[[ DATA PROVIDED open ]]

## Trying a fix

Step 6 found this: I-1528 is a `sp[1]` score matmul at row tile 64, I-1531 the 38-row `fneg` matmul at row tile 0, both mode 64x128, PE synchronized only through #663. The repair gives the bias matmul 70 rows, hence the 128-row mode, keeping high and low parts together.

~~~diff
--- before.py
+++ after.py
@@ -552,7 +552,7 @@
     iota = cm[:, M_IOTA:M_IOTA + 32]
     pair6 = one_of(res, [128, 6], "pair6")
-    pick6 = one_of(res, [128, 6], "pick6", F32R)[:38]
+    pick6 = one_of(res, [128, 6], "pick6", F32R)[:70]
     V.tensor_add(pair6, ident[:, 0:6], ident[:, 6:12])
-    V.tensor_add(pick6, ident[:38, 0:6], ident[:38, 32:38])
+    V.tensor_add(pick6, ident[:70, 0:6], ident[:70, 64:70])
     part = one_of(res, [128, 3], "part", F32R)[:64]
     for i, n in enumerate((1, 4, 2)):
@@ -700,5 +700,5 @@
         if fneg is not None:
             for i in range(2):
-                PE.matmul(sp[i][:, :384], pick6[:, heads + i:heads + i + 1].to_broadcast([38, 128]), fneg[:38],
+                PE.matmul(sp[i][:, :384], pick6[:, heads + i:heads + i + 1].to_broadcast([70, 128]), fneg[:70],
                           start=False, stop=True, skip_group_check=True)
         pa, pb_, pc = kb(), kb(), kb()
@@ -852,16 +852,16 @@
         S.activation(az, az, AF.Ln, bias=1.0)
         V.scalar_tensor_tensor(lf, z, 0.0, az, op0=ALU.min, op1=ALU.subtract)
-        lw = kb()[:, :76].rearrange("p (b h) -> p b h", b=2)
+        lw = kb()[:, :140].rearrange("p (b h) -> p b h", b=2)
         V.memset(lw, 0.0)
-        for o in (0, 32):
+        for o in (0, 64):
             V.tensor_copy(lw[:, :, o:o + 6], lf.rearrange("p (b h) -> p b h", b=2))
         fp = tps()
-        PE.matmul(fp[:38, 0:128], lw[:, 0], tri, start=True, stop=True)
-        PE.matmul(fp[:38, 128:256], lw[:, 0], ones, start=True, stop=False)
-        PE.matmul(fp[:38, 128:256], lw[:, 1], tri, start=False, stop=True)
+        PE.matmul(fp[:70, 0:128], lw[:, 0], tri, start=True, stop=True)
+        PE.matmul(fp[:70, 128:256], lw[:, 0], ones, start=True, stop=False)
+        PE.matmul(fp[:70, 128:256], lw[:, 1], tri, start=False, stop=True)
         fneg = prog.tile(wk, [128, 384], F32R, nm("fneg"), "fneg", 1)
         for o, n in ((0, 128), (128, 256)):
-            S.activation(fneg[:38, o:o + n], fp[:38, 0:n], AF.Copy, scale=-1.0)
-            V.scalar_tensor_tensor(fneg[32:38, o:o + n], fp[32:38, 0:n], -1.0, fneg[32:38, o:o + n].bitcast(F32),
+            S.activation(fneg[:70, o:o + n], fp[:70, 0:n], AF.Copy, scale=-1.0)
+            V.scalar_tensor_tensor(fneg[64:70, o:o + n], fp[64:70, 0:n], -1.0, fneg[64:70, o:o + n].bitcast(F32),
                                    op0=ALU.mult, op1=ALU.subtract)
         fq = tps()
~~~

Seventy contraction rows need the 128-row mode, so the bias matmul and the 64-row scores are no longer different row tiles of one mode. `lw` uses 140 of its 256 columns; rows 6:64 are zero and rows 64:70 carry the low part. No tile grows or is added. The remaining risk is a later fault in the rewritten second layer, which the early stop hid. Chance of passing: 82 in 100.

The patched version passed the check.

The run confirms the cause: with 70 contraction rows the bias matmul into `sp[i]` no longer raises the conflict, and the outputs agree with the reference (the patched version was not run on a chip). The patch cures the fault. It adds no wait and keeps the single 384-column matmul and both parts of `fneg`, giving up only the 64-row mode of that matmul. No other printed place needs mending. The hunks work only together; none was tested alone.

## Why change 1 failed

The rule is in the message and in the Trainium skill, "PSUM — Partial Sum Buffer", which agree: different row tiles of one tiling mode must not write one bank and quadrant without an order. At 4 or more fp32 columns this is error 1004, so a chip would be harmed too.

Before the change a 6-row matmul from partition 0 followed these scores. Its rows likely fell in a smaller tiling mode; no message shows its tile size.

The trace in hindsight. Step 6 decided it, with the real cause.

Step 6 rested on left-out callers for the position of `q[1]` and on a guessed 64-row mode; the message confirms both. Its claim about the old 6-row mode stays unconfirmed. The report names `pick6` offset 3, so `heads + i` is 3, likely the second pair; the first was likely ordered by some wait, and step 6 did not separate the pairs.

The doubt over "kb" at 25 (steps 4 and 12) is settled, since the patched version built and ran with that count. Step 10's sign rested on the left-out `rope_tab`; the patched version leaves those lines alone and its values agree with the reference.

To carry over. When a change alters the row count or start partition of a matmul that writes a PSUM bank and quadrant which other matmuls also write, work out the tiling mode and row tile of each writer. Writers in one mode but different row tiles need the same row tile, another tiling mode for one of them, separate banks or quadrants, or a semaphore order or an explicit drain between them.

[[ DATA PROVIDED closed ]]
[[ DATA PROVIDED open ]]

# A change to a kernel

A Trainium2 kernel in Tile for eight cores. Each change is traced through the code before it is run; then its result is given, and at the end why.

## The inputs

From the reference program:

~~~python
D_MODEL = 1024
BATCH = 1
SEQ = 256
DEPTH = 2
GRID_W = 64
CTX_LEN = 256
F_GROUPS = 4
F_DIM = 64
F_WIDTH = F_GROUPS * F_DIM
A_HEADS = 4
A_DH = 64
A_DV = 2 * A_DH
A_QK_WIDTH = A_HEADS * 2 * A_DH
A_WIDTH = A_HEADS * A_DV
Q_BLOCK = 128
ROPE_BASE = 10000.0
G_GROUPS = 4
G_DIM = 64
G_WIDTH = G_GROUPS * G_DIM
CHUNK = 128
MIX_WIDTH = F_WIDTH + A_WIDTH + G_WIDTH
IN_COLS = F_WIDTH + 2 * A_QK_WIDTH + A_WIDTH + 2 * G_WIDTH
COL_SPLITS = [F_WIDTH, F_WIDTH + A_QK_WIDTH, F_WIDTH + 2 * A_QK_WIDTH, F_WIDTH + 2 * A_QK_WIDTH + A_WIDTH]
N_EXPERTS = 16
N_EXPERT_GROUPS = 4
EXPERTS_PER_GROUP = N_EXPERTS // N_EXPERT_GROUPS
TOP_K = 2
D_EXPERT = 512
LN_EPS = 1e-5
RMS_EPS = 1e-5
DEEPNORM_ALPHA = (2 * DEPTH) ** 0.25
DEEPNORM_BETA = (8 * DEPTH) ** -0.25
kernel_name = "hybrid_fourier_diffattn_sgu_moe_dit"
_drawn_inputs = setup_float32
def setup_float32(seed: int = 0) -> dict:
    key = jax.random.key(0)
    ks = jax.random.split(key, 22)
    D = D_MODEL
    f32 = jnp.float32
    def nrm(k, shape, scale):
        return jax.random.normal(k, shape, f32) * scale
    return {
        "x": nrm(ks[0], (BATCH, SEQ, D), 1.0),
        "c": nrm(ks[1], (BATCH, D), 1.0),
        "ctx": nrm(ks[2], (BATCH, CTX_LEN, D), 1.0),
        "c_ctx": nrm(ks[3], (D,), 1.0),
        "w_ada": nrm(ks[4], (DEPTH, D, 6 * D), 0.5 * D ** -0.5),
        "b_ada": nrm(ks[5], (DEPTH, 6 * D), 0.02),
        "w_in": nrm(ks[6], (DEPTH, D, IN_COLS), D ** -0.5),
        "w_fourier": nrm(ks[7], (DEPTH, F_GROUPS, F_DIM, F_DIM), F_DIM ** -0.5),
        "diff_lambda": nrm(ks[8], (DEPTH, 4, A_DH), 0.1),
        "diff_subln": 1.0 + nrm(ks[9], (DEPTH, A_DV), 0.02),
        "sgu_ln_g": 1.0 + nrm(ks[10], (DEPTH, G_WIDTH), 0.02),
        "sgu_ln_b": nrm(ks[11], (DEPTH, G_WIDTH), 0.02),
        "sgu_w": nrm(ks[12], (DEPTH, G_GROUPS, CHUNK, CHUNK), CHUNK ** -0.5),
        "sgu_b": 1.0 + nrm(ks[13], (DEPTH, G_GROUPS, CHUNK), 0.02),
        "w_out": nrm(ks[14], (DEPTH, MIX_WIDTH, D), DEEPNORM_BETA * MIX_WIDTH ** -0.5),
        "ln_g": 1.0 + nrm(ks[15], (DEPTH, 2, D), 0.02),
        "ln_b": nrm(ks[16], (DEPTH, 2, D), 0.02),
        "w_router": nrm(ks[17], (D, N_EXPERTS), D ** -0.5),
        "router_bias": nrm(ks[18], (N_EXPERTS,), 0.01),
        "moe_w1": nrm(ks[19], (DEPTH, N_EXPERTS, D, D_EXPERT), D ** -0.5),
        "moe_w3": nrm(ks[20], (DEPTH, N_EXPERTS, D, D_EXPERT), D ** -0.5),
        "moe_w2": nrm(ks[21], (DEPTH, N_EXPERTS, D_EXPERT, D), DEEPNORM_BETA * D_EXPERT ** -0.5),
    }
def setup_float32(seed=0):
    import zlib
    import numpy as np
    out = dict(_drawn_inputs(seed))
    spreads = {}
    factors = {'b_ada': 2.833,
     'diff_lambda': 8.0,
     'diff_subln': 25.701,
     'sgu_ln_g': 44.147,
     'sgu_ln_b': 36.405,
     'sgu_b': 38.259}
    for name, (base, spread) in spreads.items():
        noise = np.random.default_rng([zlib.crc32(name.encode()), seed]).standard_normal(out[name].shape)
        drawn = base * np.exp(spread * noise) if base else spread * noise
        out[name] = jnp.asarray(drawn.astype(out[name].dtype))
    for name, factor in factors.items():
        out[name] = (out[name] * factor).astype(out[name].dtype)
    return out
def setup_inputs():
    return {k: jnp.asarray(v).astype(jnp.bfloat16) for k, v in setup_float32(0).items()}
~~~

[[ DATA PROVIDED closed ]]
[[ DATA PROVIDED open ]]

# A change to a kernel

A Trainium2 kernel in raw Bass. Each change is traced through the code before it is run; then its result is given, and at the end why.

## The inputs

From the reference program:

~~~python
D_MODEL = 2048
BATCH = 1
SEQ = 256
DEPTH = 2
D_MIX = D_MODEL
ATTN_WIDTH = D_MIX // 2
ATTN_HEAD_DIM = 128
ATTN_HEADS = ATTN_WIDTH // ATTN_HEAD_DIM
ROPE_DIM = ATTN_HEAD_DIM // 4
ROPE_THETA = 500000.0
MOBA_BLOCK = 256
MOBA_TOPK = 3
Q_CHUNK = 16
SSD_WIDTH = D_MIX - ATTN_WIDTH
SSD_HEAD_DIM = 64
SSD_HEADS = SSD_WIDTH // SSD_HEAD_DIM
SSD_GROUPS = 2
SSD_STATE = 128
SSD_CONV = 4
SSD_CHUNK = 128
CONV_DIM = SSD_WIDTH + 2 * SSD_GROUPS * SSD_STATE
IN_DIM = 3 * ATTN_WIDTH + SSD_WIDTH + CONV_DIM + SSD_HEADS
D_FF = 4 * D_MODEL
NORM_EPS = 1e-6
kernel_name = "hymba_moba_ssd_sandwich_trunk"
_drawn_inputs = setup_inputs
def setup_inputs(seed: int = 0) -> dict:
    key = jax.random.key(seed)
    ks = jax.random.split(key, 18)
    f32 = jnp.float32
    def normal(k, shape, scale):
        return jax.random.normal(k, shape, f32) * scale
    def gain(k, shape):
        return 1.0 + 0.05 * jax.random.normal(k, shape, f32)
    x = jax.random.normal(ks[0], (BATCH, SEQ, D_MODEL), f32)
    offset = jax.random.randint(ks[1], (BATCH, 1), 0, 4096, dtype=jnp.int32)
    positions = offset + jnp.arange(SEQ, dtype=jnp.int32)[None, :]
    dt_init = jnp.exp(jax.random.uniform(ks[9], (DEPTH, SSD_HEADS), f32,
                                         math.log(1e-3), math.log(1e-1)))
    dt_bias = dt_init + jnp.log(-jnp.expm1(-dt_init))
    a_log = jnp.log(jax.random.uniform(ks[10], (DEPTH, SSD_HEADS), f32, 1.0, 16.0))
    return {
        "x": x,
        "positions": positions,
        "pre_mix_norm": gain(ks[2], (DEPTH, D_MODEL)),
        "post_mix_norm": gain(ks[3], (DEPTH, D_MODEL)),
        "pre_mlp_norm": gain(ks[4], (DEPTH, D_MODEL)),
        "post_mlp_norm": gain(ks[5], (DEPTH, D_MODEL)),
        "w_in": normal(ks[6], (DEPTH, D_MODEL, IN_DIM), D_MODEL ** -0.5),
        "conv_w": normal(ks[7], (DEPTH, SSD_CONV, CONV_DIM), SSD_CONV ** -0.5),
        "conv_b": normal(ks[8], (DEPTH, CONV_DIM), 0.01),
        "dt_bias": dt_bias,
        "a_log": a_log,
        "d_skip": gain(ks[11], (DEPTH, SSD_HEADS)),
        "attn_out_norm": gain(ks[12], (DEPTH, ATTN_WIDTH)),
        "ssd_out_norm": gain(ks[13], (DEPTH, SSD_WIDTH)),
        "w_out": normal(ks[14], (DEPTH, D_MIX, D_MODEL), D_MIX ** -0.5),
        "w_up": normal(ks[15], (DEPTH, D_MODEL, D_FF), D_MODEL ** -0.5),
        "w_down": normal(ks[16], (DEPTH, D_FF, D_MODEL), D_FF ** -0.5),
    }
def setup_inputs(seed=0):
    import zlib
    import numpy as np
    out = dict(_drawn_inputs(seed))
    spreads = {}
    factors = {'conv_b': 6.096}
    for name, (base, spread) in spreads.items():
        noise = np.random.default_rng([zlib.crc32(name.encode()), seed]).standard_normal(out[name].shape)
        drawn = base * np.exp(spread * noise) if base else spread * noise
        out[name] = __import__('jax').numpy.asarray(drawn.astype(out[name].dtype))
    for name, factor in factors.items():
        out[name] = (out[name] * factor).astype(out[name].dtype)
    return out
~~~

[[ DATA PROVIDED closed ]]

**WORK REQUIRED:** Filter the lines above so that only those with the string "ones" remain, then copy them.

**SOLUTION FOR THIS EXERCISE:**
-        PE.matmul(fp[:38, 128:256], lw[:, 0], ones, start=True, stop=False)
+        PE.matmul(fp[:70, 128:256], lw[:, 0], ones, start=True, stop=False)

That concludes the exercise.